### TASK REQUIREMENTS
Record by record, give the entire listing again exactly.

### EXERCISE INPUTS
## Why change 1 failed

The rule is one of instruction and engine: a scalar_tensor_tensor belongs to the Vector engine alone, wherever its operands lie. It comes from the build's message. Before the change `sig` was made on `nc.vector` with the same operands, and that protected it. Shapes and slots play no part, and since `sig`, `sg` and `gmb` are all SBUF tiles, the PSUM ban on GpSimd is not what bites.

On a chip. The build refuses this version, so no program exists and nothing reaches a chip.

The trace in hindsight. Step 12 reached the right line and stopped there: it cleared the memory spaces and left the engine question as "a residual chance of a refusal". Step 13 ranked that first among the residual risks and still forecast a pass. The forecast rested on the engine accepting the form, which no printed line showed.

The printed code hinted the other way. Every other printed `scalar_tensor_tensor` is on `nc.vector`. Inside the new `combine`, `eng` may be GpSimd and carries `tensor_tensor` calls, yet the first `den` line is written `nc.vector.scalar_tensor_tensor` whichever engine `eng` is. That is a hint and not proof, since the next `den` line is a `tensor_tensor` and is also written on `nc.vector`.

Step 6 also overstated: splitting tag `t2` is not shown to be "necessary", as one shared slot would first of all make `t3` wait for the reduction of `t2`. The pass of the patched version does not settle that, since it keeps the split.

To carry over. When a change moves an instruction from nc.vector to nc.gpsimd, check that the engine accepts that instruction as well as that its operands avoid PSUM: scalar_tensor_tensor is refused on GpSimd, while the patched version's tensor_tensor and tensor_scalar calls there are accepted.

### YOUR SOLUTION
## Why change 1 failed

The rule is one of instruction and engine: a scalar_tensor_tensor belongs to the Vector engine alone, wherever its operands lie. It comes from the build's message. Before the change `sig` was made on `nc.vector` with the same operands, and that protected it. Shapes and slots play no part, and since `sig`, `sg` and `gmb` are all SBUF tiles, the PSUM ban on GpSimd is not what bites.

On a chip. The build refuses this version, so no program exists and nothing reaches a chip.

The trace in hindsight. Step 12 reached the right line and stopped there: it cleared the memory spaces and left the engine question as "a residual chance of a refusal". Step 13 ranked that first among the residual risks and still forecast a pass. The forecast rested on the engine accepting the form, which no printed line showed.

The printed code hinted the other way. Every other printed `scalar_tensor_tensor` is on `nc.vector`. Inside the new `combine`, `eng` may be GpSimd and carries `tensor_tensor` calls, yet the first `den` line is written `nc.vector.scalar_tensor_tensor` whichever engine `eng` is. That is a hint and not proof, since the next `den` line is a `tensor_tensor` and is also written on `nc.vector`.

Step 6 also overstated: splitting tag `t2` is not shown to be "necessary", as one shared slot would first of all make `t3` wait for the reduction of `t2`. The pass of the patched version does not settle that, since it keeps the split.

To carry over. When a change moves an instruction from nc.vector to nc.gpsimd, check that the engine accepts that instruction as well as that its operands avoid PSUM: scalar_tensor_tensor is refused on GpSimd, while the patched version's tensor_tensor and tensor_scalar calls there are accepted.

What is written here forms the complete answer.